Instructions to follow - Reply with every entry, repeated exactly as given.

(Stored items)
================================

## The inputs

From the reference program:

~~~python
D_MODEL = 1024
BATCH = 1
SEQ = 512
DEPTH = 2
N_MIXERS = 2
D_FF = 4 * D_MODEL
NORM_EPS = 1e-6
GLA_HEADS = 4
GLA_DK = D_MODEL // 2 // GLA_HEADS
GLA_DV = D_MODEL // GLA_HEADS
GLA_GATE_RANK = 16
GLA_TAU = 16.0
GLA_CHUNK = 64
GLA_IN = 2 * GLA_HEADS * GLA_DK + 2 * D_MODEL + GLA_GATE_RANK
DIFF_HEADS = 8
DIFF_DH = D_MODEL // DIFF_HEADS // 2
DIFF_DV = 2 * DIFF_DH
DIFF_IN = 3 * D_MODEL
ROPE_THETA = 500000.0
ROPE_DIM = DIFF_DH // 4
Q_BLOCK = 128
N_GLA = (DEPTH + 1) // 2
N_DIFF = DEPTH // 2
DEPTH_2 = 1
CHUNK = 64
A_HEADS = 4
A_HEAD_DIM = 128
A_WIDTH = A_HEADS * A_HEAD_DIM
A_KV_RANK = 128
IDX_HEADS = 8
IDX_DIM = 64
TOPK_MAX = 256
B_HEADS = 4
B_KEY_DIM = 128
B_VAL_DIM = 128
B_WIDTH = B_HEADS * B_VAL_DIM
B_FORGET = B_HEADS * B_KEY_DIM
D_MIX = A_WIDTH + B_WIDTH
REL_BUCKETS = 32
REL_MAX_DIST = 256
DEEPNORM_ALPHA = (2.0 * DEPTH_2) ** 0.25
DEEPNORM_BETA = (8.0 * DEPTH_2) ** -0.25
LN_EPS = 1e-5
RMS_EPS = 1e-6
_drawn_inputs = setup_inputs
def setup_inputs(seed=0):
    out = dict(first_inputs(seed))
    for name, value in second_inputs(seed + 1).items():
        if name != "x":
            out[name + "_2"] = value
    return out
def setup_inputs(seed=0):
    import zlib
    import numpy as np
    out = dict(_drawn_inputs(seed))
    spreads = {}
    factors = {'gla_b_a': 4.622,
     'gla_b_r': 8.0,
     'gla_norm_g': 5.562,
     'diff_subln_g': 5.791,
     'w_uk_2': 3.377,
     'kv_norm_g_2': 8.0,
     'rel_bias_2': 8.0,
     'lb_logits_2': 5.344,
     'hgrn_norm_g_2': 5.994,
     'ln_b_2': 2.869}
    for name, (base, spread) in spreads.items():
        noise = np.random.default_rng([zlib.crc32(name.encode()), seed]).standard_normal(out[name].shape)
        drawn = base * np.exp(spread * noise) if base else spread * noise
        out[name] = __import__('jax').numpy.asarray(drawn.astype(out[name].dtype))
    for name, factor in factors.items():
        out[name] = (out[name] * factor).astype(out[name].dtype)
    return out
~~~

================================

Result of the exercise -
## The inputs

From the reference program:

~~~python
D_MODEL = 1024
BATCH = 1
SEQ = 512
DEPTH = 2
N_MIXERS = 2
D_FF = 4 * D_MODEL
NORM_EPS = 1e-6
GLA_HEADS = 4
GLA_DK = D_MODEL // 2 // GLA_HEADS
GLA_DV = D_MODEL // GLA_HEADS
GLA_GATE_RANK = 16
GLA_TAU = 16.0
GLA_CHUNK = 64
GLA_IN = 2 * GLA_HEADS * GLA_DK + 2 * D_MODEL + GLA_GATE_RANK
DIFF_HEADS = 8
DIFF_DH = D_MODEL // DIFF_HEADS // 2
DIFF_DV = 2 * DIFF_DH
DIFF_IN = 3 * D_MODEL
ROPE_THETA = 500000.0
ROPE_DIM = DIFF_DH // 4
Q_BLOCK = 128
N_GLA = (DEPTH + 1) // 2
N_DIFF = DEPTH // 2
DEPTH_2 = 1
CHUNK = 64
A_HEADS = 4
A_HEAD_DIM = 128
A_WIDTH = A_HEADS * A_HEAD_DIM
A_KV_RANK = 128
IDX_HEADS = 8
IDX_DIM = 64
TOPK_MAX = 256
B_HEADS = 4
B_KEY_DIM = 128
B_VAL_DIM = 128
B_WIDTH = B_HEADS * B_VAL_DIM
B_FORGET = B_HEADS * B_KEY_DIM
D_MIX = A_WIDTH + B_WIDTH
REL_BUCKETS = 32
REL_MAX_DIST = 256
DEEPNORM_ALPHA = (2.0 * DEPTH_2) ** 0.25
DEEPNORM_BETA = (8.0 * DEPTH_2) ** -0.25
LN_EPS = 1e-5
RMS_EPS = 1e-6
_drawn_inputs = setup_inputs
def setup_inputs(seed=0):
    out = dict(first_inputs(seed))
    for name, value in second_inputs(seed + 1).items():
        if name != "x":
            out[name + "_2"] = value
    return out
def setup_inputs(seed=0):
    import zlib
    import numpy as np
    out = dict(_drawn_inputs(seed))
    spreads = {}
    factors = {'gla_b_a': 4.622,
     'gla_b_r': 8.0,
     'gla_norm_g': 5.562,
     'diff_subln_g': 5.791,
     'w_uk_2': 3.377,
     'kv_norm_g_2': 8.0,
     'rel_bias_2': 8.0,
     'lb_logits_2': 5.344,
     'hgrn_norm_g_2': 5.994,
     'ln_b_2': 2.869}
    for name, (base, spread) in spreads.items():
        noise = np.random.default_rng([zlib.crc32(name.encode()), seed]).standard_normal(out[name].shape)
        drawn = base * np.exp(spread * noise) if base else spread * noise
        out[name] = __import__('jax').numpy.asarray(drawn.astype(out[name].dtype))
    for name, factor in factors.items():
        out[name] = (out[name] * factor).astype(out[name].dtype)
    return out
~~~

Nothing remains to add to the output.